_Problem details:_
What is needed is a copy of each line in the listing that contains "subtract".
■ ■ ■ ■ ■
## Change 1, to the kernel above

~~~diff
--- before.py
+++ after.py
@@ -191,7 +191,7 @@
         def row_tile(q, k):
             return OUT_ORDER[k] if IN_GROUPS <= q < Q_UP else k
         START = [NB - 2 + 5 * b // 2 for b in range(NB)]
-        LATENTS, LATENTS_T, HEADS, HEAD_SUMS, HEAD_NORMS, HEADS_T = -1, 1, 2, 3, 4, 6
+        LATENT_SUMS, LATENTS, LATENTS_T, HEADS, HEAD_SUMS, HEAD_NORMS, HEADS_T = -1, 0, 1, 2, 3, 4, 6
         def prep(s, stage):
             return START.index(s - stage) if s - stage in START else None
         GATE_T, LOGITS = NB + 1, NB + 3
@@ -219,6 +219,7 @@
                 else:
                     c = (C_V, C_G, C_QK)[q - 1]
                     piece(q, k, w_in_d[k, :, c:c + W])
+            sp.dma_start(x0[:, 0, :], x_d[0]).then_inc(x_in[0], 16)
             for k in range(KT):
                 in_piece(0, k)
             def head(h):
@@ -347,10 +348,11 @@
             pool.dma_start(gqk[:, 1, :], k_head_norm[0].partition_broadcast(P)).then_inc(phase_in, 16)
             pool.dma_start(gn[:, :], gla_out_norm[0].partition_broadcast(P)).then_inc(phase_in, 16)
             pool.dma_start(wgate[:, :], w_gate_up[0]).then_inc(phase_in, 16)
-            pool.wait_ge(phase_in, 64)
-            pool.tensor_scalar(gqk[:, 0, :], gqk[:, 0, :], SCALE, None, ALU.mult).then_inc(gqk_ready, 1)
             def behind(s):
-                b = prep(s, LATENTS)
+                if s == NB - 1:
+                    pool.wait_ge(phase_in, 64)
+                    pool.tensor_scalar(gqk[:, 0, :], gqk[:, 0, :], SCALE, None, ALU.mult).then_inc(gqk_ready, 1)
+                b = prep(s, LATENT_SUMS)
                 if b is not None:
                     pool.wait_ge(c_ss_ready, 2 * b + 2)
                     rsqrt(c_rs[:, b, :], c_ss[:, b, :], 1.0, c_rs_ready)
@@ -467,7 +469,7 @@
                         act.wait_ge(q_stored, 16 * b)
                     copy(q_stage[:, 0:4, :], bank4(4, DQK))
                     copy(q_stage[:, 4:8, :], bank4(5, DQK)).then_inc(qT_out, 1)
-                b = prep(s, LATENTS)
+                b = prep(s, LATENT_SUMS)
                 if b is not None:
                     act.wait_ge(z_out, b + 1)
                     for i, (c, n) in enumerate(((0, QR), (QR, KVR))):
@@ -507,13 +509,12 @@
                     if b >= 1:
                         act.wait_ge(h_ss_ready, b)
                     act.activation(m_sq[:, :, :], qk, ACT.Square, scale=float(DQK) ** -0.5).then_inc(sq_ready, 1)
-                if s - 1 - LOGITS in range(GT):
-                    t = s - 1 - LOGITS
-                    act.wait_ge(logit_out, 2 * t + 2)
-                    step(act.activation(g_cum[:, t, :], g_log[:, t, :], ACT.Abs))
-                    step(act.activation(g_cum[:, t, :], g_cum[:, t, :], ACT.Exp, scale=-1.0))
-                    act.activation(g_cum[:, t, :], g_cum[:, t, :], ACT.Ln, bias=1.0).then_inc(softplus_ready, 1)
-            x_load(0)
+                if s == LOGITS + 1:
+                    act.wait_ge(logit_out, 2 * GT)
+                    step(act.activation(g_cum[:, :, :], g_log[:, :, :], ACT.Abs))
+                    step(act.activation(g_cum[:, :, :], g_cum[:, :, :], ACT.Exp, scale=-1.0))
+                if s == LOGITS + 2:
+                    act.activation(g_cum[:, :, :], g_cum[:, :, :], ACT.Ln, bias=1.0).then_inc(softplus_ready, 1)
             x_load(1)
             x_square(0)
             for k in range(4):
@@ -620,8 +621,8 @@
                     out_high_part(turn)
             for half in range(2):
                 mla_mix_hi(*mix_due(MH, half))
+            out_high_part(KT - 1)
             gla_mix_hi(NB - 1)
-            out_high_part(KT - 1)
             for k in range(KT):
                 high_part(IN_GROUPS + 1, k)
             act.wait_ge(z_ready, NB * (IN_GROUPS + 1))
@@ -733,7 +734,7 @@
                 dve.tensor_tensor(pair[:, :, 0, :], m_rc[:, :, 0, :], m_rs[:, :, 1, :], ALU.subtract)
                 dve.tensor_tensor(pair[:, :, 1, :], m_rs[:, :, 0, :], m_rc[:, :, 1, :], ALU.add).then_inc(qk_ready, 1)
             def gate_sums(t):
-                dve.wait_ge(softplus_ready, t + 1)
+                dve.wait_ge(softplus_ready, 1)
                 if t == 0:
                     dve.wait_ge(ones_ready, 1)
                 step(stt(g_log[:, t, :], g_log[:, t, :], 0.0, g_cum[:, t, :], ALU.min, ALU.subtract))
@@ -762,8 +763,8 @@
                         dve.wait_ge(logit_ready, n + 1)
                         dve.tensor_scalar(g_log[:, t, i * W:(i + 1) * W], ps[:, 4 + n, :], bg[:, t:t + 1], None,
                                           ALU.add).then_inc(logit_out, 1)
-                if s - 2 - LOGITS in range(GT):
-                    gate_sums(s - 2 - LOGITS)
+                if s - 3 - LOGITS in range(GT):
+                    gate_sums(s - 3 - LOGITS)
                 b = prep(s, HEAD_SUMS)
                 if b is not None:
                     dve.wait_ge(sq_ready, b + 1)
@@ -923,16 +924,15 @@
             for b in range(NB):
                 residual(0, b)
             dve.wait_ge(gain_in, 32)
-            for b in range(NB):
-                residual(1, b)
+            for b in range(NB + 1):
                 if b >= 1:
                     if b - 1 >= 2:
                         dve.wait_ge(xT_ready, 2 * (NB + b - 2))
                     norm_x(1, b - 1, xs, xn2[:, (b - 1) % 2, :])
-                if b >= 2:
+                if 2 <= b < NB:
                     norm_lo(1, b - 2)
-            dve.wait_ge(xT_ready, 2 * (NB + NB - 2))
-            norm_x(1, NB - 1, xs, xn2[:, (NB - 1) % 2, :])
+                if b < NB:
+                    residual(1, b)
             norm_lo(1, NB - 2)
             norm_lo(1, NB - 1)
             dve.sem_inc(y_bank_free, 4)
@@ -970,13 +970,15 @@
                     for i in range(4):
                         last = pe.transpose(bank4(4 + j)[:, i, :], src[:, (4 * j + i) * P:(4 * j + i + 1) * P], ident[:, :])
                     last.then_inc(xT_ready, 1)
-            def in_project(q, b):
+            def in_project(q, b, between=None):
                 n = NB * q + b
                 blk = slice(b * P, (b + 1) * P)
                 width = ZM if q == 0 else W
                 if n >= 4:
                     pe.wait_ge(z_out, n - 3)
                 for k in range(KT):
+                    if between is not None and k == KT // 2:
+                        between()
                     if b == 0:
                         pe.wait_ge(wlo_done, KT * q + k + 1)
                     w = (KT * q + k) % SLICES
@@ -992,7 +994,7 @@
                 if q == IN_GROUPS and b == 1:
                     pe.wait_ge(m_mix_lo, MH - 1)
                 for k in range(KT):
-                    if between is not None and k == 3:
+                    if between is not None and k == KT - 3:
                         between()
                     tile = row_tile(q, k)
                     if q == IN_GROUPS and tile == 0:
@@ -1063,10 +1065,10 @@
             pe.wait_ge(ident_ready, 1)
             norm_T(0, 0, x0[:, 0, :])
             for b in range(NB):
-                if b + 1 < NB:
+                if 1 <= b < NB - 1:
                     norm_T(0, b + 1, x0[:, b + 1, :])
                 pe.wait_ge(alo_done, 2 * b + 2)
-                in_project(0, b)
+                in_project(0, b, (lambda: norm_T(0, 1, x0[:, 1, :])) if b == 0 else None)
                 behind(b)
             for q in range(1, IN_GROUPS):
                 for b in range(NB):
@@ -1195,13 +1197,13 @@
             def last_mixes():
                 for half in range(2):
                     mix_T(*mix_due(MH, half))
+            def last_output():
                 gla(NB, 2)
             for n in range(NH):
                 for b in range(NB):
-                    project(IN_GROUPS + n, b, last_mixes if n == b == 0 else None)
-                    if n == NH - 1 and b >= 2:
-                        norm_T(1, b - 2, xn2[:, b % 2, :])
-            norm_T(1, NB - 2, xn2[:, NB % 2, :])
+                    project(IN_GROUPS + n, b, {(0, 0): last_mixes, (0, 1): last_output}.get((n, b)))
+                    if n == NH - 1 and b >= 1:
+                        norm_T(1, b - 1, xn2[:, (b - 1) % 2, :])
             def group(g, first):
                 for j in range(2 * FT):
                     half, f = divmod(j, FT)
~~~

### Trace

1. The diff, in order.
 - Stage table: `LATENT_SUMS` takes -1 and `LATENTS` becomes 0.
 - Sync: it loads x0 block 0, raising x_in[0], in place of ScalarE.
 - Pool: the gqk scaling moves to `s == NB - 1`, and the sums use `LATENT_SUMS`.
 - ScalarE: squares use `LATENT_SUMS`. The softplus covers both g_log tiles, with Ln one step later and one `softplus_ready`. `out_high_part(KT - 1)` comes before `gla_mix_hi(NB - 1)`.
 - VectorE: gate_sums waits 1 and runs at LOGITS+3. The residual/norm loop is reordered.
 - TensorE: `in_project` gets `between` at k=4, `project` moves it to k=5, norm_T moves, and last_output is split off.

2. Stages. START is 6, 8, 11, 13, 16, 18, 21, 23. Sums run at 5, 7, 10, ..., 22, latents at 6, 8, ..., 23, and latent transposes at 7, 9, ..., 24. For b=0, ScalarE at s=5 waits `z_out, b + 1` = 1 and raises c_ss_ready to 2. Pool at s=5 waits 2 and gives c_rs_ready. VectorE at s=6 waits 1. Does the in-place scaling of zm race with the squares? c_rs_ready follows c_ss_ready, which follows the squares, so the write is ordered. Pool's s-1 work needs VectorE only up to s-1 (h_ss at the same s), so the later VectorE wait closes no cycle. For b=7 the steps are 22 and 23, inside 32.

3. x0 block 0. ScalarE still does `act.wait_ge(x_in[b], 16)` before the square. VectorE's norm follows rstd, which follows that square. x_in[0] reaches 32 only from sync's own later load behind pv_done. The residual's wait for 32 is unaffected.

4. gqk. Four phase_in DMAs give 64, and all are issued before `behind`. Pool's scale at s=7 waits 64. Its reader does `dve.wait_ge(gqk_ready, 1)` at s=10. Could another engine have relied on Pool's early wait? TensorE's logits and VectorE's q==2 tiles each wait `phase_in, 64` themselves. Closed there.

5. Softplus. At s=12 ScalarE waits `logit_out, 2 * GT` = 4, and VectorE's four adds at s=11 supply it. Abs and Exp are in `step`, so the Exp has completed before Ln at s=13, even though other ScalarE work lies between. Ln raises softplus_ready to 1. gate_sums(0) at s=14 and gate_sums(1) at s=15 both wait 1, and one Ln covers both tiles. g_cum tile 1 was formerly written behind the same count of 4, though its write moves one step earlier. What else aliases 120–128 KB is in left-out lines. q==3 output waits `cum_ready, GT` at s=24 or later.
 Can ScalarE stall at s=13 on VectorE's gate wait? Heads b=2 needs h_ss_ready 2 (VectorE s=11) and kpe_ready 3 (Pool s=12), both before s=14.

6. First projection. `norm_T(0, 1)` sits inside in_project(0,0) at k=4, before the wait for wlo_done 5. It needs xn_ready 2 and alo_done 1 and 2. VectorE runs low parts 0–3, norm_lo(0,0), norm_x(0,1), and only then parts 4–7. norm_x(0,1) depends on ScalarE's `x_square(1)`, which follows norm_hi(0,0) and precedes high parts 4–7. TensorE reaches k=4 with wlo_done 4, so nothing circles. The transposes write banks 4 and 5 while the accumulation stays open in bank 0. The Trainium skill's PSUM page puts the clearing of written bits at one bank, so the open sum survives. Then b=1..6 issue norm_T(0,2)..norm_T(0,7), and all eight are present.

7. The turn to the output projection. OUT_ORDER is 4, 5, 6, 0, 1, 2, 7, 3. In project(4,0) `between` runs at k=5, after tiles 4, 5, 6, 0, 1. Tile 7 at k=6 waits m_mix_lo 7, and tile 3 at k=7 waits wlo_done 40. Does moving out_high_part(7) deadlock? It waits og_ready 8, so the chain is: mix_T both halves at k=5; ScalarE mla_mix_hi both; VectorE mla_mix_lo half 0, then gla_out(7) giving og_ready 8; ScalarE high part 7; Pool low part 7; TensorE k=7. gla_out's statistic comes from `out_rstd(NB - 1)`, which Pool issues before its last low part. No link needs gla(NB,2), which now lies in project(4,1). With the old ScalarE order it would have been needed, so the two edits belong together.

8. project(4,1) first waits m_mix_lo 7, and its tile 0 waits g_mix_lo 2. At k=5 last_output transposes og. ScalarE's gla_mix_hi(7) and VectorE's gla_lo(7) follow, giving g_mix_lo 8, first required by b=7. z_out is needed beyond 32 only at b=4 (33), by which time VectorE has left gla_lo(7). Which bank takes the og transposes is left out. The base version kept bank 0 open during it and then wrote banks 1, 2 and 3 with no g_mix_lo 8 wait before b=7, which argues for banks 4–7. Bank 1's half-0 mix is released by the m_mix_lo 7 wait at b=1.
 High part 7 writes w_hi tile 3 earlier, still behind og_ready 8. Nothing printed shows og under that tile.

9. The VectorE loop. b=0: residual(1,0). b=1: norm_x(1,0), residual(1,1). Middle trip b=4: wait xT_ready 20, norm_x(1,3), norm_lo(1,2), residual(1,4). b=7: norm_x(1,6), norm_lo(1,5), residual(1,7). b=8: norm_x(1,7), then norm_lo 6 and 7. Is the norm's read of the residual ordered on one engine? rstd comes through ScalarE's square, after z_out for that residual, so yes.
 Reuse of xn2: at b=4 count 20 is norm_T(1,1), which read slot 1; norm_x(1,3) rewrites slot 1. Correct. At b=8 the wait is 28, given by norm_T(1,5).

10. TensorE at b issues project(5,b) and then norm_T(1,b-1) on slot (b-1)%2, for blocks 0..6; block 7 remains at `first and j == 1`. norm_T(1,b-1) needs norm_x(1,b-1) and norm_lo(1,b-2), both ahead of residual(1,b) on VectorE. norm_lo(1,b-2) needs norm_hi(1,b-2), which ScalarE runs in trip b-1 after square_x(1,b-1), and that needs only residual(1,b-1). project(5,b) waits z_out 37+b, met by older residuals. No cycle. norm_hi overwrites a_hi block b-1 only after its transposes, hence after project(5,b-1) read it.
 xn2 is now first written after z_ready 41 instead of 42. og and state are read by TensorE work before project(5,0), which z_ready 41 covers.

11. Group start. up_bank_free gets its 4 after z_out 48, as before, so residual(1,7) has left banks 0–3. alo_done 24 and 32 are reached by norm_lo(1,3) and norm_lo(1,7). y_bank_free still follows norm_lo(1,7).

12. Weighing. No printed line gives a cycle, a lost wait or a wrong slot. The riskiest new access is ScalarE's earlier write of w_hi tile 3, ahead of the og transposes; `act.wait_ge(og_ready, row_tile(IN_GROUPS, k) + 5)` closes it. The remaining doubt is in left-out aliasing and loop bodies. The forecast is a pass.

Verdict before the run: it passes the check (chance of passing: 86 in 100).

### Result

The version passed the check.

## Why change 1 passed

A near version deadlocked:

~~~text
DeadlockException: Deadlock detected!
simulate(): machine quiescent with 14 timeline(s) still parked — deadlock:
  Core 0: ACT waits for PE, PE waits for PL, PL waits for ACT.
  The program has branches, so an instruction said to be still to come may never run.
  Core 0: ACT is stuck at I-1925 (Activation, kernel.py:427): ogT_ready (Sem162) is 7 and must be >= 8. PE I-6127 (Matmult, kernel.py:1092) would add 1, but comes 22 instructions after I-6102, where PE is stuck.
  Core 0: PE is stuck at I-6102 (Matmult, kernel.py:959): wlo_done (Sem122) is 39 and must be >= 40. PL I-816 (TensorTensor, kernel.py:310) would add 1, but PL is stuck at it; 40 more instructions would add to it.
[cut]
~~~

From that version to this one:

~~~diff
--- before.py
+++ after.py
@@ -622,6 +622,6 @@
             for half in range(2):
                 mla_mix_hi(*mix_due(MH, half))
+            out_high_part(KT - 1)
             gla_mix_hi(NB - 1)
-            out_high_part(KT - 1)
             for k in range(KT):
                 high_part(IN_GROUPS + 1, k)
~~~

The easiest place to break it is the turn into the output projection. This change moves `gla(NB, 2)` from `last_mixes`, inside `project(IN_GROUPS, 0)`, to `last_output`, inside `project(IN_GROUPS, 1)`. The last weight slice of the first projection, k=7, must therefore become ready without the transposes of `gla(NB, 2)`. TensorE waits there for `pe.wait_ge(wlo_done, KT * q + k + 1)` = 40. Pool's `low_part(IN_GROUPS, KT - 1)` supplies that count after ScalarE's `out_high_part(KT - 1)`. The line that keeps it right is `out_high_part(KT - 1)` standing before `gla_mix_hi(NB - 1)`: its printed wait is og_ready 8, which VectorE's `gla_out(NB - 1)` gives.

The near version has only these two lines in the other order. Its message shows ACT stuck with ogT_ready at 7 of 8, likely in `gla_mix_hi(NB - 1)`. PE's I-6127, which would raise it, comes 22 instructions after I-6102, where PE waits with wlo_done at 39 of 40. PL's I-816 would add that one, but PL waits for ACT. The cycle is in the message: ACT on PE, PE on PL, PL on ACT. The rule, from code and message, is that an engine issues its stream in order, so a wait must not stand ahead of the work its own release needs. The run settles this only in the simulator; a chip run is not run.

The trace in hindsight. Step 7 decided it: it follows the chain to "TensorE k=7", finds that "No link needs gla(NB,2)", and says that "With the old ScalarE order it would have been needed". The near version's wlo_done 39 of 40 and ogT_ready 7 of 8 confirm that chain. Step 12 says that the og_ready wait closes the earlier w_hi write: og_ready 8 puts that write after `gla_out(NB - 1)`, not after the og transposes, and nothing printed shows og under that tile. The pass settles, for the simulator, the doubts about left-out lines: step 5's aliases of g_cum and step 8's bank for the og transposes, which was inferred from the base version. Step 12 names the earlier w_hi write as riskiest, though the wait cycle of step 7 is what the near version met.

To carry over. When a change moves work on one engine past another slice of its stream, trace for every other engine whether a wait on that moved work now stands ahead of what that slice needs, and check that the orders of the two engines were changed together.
■ ■ ■ ■ ■
_Expected answer:_
                 dve.tensor_tensor(pair[:, :, 0, :], m_rc[:, :, 0, :], m_rs[:, :, 1, :], ALU.subtract)
                 step(stt(g_log[:, t, :], g_log[:, t, :], 0.0, g_cum[:, t, :], ALU.min, ALU.subtract))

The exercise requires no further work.